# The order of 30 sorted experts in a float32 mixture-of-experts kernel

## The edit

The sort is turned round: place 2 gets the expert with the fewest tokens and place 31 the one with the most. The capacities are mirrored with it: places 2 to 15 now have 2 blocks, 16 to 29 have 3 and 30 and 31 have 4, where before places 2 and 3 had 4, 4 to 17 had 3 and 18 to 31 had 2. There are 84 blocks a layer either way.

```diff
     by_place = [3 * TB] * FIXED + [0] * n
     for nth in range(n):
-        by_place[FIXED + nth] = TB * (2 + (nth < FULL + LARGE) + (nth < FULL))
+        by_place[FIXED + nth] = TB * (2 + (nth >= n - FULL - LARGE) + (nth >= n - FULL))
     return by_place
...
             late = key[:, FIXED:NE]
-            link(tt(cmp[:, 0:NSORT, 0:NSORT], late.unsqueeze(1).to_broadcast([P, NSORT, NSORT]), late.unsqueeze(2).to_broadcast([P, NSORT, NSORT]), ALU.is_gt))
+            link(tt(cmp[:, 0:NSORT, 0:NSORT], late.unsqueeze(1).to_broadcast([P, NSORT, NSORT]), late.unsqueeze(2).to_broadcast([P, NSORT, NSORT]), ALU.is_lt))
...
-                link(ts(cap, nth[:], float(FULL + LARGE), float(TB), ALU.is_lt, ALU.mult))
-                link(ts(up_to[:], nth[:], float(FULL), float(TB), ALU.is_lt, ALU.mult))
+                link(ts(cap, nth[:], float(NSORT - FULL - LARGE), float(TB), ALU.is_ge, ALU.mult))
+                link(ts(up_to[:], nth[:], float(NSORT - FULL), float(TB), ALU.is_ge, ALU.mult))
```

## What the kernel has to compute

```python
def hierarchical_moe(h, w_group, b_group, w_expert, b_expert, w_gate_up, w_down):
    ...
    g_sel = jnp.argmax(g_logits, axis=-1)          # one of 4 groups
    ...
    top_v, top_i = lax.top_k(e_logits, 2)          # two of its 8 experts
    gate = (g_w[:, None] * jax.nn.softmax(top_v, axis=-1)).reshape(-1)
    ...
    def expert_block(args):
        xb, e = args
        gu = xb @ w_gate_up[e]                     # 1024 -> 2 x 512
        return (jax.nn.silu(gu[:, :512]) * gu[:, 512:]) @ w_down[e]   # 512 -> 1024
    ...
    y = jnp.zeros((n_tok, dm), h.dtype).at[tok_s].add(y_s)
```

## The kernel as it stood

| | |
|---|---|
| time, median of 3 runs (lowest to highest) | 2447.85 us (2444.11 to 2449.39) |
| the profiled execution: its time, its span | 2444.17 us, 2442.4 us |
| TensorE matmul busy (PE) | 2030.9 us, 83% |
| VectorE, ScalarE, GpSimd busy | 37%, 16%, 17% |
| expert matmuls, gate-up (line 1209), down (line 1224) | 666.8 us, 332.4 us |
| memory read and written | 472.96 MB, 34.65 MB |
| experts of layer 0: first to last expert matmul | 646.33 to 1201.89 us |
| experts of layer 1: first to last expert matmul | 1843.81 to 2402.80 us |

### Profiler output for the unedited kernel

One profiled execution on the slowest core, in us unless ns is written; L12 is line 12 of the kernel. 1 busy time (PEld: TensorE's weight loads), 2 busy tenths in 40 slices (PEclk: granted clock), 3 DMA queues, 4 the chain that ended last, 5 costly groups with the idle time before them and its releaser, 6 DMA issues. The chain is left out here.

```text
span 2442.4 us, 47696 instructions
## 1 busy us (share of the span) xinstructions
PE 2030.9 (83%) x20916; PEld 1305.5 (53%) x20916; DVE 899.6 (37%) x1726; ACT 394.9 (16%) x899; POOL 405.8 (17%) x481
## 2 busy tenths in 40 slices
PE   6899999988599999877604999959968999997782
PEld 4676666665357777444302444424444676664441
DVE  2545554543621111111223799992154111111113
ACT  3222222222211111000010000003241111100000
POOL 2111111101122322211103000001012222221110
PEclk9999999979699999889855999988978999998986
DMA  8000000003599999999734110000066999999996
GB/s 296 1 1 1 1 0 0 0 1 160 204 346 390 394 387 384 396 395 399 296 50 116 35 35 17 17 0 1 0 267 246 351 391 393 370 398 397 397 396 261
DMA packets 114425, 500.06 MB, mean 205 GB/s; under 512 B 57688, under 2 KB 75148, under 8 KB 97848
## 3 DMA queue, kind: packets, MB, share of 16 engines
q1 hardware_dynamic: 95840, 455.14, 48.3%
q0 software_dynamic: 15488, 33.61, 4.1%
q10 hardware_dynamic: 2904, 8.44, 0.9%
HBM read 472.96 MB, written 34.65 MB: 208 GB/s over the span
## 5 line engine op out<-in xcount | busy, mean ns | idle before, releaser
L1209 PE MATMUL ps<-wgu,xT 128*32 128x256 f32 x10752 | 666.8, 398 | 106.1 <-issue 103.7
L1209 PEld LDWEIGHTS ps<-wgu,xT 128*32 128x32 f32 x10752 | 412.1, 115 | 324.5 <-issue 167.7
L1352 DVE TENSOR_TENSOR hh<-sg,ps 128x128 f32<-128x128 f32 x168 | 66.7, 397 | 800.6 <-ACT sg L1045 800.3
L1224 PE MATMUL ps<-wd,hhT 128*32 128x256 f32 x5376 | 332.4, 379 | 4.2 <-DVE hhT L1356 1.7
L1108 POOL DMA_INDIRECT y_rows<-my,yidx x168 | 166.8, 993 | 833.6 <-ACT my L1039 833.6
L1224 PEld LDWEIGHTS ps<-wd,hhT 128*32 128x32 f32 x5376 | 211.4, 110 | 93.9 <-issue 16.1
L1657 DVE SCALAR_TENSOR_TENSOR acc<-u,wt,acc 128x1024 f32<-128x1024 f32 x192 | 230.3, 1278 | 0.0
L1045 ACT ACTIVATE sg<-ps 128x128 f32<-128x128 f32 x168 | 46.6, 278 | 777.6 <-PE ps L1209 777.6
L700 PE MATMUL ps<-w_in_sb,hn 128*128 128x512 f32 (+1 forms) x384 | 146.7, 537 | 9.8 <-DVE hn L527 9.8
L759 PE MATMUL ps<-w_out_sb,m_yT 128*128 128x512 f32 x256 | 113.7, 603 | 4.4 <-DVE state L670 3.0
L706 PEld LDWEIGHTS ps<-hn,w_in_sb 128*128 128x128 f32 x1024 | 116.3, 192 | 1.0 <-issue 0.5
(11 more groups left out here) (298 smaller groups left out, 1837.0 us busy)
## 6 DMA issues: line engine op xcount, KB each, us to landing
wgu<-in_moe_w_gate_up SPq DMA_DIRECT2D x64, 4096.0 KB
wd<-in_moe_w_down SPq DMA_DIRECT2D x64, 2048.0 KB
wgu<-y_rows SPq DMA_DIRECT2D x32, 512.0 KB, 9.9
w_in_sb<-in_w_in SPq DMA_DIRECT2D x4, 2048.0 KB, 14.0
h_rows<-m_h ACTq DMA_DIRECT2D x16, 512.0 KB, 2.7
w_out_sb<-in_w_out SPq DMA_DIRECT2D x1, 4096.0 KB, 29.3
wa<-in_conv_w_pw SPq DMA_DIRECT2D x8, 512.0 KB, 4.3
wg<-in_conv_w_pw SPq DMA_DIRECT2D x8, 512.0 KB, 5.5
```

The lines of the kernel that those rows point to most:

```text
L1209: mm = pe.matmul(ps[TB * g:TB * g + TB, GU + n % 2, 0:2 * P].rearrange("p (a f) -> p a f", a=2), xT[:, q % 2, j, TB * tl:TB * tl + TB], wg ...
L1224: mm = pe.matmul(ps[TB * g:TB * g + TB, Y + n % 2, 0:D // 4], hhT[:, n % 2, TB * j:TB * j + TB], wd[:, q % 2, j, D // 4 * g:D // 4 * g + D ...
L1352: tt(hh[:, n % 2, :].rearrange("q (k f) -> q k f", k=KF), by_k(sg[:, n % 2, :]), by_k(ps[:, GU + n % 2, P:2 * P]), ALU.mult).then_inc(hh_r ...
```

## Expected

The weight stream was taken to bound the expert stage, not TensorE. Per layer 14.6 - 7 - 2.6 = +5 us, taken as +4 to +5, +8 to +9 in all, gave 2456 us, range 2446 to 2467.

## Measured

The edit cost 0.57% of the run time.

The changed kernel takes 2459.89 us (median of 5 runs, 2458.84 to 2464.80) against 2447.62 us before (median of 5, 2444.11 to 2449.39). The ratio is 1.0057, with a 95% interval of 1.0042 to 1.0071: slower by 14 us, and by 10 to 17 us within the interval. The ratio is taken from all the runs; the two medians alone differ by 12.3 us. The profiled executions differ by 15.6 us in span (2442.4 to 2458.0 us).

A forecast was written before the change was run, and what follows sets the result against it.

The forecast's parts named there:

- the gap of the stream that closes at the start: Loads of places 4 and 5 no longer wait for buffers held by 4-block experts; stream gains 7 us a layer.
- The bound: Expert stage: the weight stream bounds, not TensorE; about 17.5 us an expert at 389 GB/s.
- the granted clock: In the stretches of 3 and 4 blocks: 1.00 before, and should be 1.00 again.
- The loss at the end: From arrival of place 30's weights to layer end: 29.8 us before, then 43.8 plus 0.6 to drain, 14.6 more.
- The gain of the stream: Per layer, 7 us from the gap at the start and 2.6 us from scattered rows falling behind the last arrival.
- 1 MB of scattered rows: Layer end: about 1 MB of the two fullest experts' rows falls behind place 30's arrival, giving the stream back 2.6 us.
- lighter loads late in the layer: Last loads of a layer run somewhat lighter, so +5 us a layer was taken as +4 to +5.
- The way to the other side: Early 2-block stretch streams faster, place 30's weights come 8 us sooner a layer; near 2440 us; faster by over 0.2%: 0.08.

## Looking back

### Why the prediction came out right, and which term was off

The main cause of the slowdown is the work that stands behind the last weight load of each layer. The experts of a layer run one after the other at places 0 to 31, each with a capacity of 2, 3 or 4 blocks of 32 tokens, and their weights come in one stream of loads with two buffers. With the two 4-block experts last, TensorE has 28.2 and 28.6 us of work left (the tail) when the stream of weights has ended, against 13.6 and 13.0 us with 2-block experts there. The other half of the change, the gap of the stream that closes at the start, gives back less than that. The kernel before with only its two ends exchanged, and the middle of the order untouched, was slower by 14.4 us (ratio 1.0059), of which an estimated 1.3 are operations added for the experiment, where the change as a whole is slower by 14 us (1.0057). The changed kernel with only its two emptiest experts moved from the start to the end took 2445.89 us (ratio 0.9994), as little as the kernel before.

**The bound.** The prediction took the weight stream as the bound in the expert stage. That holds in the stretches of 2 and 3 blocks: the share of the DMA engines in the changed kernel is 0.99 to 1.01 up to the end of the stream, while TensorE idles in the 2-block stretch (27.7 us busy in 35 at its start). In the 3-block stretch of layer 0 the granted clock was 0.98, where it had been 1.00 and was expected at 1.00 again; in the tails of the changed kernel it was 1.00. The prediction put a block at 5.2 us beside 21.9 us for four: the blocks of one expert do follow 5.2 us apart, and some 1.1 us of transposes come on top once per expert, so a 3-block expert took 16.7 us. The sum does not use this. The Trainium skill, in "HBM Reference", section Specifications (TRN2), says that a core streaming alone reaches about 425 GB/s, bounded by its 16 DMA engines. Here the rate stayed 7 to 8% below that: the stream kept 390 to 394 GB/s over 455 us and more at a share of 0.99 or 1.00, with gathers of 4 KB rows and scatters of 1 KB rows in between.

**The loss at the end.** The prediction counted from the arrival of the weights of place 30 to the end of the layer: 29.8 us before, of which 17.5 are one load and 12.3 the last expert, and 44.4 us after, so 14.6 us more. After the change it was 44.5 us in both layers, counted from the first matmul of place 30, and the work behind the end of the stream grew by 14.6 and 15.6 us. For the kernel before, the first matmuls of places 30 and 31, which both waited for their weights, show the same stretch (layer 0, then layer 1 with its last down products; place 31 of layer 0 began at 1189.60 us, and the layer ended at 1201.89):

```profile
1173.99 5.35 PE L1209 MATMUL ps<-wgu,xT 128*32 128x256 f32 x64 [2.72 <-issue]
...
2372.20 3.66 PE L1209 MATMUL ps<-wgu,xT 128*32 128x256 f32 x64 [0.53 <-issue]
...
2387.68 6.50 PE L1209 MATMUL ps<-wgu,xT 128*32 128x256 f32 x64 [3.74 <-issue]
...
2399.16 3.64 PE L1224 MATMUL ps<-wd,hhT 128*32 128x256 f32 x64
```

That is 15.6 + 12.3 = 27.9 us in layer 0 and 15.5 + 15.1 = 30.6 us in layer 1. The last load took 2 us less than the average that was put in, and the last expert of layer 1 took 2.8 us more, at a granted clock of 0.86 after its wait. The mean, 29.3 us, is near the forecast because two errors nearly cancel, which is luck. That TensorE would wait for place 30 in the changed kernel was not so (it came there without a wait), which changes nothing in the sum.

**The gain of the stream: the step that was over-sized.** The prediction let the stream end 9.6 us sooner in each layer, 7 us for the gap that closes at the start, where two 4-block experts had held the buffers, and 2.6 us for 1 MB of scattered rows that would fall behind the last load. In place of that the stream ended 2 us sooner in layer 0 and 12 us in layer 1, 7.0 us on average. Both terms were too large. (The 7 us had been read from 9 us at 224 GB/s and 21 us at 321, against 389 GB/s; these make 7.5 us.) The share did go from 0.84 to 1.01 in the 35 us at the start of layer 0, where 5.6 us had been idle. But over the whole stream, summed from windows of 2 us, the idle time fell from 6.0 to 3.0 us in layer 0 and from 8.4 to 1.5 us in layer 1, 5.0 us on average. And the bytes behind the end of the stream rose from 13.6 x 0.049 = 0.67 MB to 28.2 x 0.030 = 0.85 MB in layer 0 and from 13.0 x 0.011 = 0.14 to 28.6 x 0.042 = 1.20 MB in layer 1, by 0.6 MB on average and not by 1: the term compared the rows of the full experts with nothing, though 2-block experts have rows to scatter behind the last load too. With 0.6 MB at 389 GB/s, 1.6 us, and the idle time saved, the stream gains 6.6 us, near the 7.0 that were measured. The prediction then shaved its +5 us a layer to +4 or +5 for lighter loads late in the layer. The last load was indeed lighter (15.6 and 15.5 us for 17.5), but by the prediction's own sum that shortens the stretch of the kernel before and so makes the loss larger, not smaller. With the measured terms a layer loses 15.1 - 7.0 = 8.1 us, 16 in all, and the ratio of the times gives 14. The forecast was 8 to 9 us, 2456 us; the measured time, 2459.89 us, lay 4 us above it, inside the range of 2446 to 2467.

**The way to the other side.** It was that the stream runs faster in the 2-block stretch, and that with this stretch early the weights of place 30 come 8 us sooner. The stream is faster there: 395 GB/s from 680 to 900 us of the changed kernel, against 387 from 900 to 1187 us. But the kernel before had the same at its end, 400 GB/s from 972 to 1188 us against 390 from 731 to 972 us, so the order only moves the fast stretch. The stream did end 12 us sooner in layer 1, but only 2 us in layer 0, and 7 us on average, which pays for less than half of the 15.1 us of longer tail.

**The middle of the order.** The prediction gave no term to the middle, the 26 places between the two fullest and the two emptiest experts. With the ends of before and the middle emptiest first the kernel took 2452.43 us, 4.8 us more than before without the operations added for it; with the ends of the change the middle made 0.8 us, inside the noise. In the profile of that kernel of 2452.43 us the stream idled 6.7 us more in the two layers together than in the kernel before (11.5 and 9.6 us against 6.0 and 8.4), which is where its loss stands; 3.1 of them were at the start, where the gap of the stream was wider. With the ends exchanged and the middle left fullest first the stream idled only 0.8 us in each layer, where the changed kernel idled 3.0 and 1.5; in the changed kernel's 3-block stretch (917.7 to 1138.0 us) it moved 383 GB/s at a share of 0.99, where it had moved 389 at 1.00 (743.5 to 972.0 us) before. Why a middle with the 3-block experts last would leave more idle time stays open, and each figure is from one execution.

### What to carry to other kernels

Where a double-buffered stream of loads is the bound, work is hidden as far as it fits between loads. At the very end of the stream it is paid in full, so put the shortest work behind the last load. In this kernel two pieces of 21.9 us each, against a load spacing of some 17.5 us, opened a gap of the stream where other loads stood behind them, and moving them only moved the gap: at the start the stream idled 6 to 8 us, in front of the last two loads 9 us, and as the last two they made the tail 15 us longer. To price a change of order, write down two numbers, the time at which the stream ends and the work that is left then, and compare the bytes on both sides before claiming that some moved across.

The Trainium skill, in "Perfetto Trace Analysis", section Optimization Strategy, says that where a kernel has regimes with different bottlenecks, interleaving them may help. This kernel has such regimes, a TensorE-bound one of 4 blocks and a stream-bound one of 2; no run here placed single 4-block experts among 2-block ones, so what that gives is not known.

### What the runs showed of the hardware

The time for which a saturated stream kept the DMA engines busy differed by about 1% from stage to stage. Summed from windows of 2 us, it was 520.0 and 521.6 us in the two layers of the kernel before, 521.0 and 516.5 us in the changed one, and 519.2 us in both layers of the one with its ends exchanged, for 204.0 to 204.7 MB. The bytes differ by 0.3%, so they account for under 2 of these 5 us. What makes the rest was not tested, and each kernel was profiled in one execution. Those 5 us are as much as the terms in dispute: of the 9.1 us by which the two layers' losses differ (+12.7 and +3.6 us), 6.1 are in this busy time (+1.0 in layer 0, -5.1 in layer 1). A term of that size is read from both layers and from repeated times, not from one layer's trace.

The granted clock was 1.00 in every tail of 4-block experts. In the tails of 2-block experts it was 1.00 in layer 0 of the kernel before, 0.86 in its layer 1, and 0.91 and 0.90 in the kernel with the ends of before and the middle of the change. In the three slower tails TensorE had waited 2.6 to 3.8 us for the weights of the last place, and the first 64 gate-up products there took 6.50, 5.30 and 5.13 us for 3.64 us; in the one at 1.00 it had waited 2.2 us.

**Your instructions:**
If a line in the entries above contains "return", report it.

**Result below:**
     return by_place
        return (jax.nn.silu(gu[:, :512]) * gu[:, 512:]) @ w_down[e]   # 512 -> 1024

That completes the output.